[Exercise input]:
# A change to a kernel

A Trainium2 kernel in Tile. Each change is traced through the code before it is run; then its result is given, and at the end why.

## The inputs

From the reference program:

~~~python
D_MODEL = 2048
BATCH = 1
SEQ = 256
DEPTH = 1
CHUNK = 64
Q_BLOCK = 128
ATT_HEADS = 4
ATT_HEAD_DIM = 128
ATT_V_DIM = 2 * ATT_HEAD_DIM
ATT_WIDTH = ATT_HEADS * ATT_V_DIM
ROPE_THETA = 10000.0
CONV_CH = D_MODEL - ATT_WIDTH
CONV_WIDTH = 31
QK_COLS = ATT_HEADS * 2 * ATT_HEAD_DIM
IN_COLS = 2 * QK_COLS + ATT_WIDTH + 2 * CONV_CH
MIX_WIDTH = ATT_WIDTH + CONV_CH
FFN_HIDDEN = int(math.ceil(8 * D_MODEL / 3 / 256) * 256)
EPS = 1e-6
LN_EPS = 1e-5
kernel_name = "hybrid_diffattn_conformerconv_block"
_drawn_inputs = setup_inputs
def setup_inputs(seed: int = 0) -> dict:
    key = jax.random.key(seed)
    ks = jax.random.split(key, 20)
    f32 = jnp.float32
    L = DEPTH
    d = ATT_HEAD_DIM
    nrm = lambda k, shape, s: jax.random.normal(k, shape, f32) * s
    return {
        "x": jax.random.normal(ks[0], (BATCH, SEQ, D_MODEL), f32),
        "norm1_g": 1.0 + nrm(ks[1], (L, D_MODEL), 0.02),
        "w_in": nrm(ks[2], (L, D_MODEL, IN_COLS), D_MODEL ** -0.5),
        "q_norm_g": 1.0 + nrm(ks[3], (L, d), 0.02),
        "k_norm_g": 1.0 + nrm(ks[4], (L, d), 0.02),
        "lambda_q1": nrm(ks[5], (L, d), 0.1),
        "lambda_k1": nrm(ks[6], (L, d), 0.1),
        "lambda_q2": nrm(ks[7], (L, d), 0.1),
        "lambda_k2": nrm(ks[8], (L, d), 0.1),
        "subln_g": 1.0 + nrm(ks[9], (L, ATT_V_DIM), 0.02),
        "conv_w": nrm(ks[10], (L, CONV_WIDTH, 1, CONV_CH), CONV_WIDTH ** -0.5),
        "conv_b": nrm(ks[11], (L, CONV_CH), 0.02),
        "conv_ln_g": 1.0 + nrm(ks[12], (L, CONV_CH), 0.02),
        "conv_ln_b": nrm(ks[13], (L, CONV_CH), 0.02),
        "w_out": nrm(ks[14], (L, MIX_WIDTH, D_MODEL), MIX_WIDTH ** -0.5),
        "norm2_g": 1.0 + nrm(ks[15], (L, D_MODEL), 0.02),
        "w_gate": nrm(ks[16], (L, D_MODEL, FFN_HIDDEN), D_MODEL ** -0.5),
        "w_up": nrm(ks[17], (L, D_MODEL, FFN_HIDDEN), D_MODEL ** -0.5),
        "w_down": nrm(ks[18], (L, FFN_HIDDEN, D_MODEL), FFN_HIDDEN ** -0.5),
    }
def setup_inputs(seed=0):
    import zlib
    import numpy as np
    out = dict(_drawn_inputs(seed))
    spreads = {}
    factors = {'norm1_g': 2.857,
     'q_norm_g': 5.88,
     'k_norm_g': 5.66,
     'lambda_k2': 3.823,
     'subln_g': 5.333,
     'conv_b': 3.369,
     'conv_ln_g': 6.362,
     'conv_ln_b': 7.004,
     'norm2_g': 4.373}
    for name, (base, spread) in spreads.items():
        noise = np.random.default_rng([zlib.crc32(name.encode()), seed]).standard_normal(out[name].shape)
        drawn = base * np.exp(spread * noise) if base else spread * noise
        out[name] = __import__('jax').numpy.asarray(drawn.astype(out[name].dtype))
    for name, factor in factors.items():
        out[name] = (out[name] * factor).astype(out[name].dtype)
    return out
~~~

[What this task involves]:
With "BATCH" as the string to match, show every line of the entries above that has it.

[Written response]:
BATCH = 1
        "x": jax.random.normal(ks[0], (BATCH, SEQ, D_MODEL), f32),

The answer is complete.